◆ Activity: Look over the material for the string "post". Copy every line where it turns up.

◆ Data listing:
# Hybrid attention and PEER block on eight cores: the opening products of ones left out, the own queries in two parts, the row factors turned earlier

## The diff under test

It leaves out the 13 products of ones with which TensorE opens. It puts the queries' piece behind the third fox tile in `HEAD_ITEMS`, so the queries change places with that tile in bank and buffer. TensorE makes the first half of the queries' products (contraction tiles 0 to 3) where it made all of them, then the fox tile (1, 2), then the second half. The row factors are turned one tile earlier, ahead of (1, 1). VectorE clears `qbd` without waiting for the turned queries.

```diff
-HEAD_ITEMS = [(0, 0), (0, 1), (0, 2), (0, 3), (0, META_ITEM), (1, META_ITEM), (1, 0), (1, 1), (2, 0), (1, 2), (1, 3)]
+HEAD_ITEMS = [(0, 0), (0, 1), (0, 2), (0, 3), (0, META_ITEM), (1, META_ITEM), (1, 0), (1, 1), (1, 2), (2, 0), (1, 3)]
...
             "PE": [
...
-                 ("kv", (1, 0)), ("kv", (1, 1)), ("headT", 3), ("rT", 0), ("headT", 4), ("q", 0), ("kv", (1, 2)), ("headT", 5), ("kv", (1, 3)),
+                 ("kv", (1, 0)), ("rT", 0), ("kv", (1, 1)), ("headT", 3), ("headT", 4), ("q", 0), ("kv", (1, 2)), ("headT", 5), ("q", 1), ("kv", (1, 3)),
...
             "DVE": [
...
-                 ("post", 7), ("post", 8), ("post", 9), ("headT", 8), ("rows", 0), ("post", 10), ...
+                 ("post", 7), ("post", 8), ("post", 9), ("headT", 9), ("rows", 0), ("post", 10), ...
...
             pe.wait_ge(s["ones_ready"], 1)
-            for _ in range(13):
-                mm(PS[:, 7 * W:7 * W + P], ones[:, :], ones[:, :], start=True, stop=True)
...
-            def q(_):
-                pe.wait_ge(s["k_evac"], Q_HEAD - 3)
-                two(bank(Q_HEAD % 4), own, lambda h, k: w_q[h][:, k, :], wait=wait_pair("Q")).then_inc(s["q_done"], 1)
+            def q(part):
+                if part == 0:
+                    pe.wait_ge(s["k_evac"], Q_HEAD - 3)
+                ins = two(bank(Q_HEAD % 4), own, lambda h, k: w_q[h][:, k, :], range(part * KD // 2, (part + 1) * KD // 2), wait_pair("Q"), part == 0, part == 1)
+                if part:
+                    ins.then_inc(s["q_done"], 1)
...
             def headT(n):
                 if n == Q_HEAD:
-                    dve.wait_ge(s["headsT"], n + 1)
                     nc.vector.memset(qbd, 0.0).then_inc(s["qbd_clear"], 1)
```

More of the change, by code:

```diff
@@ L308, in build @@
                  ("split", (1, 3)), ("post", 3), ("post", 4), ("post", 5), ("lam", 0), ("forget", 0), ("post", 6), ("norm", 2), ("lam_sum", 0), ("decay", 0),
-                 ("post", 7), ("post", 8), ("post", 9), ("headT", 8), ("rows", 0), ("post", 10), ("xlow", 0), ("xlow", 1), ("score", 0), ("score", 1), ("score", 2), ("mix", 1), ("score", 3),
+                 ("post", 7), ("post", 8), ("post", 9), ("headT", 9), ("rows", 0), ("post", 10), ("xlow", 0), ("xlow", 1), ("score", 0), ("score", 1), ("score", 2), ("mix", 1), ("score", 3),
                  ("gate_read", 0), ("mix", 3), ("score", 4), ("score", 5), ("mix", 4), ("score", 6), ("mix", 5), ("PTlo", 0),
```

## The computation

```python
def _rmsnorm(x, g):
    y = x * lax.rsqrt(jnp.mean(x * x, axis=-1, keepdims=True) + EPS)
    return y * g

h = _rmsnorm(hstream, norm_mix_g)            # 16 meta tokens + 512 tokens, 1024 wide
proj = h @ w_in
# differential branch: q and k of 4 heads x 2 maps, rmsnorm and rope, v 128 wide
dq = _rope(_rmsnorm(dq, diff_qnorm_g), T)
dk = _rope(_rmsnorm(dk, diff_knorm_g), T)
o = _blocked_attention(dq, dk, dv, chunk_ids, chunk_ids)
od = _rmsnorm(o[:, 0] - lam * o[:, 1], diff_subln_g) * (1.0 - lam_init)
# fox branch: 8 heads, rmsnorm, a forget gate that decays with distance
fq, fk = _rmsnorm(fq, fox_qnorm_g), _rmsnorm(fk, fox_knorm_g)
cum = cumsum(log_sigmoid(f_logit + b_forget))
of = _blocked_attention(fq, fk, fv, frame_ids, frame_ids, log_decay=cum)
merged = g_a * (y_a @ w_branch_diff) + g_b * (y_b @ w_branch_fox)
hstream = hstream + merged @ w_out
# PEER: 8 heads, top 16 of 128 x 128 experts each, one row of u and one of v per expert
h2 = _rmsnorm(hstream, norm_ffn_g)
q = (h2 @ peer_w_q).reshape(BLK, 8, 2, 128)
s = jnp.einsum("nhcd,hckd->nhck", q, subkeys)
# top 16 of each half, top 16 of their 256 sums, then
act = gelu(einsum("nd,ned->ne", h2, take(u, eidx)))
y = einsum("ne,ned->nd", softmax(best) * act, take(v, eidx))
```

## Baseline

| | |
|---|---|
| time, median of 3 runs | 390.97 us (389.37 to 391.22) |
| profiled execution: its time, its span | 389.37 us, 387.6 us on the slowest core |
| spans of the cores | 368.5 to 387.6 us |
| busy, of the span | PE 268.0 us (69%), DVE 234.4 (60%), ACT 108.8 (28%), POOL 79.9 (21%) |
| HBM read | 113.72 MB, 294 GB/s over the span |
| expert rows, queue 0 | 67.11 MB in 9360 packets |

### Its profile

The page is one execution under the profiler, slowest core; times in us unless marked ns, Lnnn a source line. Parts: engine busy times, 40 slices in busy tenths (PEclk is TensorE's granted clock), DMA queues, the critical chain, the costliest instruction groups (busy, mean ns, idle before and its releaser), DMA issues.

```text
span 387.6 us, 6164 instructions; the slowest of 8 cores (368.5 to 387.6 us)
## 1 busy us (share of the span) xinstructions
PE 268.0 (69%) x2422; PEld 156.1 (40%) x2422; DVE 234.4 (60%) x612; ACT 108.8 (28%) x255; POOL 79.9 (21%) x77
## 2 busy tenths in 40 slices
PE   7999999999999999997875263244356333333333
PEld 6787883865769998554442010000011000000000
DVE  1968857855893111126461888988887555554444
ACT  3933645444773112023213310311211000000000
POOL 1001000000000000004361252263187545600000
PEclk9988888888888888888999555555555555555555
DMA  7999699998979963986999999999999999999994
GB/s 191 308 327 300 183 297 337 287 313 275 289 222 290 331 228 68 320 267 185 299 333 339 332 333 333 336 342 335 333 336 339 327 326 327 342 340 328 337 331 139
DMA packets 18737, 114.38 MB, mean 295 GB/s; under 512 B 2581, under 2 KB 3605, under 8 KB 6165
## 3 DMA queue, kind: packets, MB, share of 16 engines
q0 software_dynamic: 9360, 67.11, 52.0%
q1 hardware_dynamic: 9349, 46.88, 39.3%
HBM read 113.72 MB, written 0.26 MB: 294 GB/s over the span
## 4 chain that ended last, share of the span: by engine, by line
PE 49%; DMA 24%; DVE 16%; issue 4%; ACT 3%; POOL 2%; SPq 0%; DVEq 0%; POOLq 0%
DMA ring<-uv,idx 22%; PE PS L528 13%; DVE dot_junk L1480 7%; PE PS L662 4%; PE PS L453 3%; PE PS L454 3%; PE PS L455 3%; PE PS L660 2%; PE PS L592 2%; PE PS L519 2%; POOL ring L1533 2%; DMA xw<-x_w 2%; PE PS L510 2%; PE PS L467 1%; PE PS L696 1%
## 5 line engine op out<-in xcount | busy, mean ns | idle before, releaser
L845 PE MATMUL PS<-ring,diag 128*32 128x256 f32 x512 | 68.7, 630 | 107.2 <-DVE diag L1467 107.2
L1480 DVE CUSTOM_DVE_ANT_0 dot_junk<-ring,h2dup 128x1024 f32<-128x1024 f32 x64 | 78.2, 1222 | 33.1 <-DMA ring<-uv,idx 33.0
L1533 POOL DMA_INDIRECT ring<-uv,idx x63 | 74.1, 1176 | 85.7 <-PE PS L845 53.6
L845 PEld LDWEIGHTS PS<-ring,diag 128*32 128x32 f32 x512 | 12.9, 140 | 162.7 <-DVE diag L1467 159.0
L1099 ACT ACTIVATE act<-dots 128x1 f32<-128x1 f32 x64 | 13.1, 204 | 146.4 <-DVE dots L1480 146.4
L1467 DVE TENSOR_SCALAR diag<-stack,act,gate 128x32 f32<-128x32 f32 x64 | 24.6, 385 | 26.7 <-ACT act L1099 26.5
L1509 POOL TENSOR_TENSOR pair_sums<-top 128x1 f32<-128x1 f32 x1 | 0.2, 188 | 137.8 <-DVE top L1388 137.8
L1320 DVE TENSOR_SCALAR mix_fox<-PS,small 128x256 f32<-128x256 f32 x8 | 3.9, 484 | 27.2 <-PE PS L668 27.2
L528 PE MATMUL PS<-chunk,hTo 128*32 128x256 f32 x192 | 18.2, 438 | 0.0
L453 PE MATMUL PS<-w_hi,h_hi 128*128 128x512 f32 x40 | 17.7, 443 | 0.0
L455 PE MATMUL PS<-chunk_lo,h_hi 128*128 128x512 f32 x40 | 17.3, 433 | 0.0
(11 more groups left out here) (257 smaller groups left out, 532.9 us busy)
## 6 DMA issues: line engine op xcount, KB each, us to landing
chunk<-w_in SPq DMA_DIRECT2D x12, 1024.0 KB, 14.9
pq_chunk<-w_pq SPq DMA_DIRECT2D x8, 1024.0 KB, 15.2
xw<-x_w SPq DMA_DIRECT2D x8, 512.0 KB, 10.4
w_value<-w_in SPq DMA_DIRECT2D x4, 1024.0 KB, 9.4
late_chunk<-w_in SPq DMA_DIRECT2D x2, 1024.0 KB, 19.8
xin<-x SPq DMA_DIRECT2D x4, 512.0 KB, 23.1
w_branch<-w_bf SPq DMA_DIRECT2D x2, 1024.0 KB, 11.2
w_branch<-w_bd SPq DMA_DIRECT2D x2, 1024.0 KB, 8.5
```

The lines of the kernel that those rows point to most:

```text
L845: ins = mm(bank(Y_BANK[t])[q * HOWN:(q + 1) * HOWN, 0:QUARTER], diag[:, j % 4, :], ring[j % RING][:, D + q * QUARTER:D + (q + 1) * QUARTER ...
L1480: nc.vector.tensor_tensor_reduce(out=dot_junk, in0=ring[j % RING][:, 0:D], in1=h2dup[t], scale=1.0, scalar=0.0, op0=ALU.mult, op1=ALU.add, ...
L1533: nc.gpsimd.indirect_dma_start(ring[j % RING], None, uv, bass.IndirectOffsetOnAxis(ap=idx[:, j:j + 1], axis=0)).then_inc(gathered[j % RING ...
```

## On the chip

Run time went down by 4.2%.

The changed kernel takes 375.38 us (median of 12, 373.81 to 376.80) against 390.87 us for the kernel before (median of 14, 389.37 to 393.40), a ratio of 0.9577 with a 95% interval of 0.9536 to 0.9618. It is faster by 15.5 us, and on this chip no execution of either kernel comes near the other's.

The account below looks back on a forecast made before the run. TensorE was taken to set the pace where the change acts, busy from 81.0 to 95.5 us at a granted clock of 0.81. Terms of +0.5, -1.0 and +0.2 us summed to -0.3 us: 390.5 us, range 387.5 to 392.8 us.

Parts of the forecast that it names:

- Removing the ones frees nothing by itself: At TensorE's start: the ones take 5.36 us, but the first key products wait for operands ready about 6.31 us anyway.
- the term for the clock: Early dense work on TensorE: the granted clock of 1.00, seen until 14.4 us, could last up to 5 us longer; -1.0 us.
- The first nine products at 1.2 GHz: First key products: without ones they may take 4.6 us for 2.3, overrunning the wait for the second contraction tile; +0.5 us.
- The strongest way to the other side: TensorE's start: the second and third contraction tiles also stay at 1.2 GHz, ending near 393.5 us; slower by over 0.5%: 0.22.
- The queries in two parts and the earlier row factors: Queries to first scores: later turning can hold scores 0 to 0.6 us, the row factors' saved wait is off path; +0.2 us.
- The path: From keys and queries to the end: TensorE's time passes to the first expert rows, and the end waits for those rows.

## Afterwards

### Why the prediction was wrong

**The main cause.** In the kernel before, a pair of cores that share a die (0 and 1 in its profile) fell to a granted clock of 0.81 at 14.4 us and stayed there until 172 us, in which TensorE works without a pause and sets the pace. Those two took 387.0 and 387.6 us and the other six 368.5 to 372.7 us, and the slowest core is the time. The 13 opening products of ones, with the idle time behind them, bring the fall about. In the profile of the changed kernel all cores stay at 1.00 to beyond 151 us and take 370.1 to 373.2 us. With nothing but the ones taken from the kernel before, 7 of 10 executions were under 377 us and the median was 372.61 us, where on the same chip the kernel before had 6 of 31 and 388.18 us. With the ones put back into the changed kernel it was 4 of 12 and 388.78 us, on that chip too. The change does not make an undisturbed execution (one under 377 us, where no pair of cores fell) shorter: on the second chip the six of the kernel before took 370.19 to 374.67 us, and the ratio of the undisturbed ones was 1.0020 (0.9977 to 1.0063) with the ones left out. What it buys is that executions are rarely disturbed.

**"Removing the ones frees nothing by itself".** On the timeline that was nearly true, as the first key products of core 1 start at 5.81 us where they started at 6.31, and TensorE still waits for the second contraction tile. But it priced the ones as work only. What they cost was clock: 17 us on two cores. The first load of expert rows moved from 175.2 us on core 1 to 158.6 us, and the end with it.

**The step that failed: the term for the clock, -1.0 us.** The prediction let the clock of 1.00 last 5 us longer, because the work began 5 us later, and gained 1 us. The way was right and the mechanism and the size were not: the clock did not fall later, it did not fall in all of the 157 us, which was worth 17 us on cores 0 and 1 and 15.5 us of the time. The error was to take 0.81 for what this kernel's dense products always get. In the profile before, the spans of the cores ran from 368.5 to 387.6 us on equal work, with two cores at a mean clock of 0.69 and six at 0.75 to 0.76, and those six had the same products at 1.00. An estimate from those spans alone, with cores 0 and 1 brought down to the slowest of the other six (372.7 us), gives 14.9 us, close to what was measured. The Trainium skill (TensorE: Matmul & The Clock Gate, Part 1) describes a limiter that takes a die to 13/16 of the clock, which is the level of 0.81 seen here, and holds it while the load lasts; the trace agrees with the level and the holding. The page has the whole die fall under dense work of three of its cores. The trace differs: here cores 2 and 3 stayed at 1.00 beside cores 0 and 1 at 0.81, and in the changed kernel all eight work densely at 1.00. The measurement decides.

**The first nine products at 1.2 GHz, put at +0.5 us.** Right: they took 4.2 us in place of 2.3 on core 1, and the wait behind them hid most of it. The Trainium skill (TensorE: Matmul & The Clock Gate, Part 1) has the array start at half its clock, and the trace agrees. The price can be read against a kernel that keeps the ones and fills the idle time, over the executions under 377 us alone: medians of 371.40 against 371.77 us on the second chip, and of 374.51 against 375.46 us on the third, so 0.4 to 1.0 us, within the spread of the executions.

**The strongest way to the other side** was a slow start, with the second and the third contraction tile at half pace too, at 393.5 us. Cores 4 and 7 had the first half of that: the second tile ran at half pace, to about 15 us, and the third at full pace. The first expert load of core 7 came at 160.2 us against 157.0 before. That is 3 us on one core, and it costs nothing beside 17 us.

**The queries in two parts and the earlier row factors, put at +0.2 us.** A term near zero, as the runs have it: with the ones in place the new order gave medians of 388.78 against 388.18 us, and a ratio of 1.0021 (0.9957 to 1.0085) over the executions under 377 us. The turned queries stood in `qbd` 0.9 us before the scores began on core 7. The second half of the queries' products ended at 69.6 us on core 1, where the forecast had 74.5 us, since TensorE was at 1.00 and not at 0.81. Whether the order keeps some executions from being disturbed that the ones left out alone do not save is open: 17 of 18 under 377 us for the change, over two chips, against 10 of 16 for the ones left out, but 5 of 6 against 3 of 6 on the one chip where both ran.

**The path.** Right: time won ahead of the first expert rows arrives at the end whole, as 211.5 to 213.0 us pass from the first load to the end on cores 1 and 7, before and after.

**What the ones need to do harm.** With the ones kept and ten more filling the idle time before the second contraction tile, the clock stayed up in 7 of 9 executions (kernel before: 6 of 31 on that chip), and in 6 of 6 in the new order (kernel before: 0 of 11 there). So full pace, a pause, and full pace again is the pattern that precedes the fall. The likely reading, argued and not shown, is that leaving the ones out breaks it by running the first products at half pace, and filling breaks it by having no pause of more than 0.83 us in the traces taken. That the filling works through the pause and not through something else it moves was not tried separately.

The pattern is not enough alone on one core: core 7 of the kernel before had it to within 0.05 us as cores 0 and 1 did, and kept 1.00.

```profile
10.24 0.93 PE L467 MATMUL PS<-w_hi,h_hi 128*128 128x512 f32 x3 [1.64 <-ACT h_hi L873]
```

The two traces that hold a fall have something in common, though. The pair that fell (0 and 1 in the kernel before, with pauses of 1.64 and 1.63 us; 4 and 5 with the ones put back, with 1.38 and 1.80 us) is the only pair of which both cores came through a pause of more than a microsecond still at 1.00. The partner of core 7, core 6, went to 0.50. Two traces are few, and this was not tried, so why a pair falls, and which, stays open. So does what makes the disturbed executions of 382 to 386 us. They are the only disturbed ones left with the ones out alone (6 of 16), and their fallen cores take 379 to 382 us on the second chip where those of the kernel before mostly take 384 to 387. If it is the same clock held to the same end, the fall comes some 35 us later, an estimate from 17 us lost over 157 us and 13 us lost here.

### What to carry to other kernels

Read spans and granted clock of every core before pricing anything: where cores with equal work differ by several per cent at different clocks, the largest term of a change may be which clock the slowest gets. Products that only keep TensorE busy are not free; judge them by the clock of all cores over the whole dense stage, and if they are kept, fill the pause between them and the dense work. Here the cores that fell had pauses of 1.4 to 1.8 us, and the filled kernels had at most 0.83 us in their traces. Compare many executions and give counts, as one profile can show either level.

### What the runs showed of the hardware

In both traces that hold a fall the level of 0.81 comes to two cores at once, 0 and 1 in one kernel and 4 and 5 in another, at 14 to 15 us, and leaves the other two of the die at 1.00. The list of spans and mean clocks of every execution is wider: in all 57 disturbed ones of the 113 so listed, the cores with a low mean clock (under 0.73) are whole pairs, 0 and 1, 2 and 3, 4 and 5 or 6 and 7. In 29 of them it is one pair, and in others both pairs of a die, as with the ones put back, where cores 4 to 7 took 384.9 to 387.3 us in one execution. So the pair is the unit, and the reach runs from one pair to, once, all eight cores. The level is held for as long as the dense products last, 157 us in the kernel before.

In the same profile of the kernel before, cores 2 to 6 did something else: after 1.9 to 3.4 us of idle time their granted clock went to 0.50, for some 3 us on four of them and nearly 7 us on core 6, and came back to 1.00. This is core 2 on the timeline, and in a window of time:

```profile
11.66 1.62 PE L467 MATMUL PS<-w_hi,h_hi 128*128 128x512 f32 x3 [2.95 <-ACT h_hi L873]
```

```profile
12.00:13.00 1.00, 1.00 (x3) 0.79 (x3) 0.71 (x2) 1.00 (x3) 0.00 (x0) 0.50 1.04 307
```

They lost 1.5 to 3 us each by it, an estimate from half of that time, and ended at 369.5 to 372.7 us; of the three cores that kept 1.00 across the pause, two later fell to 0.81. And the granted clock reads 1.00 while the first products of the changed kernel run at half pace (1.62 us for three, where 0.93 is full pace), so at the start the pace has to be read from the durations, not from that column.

◆ Answer section:
-                 ("post", 7), ("post", 8), ("post", 9), ("headT", 8), ("rows", 0), ("post", 10), ...
+                 ("post", 7), ("post", 8), ("post", 9), ("headT", 9), ("rows", 0), ("post", 10), ...
                  ("split", (1, 3)), ("post", 3), ("post", 4), ("post", 5), ("lam", 0), ("forget", 0), ("post", 6), ("norm", 2), ("lam_sum", 0), ("decay", 0),
-                 ("post", 7), ("post", 8), ("post", 9), ("headT", 8), ("rows", 0), ("post", 10), ("xlow", 0), ("xlow", 1), ("score", 0), ("score", 1), ("score", 2), ("mix", 1), ("score", 3),
+                 ("post", 7), ("post", 8), ("post", 9), ("headT", 9), ("rows", 0), ("post", 10), ("xlow", 0), ("xlow", 1), ("score", 0), ("score", 1), ("score", 2), ("mix", 1), ("score", 3),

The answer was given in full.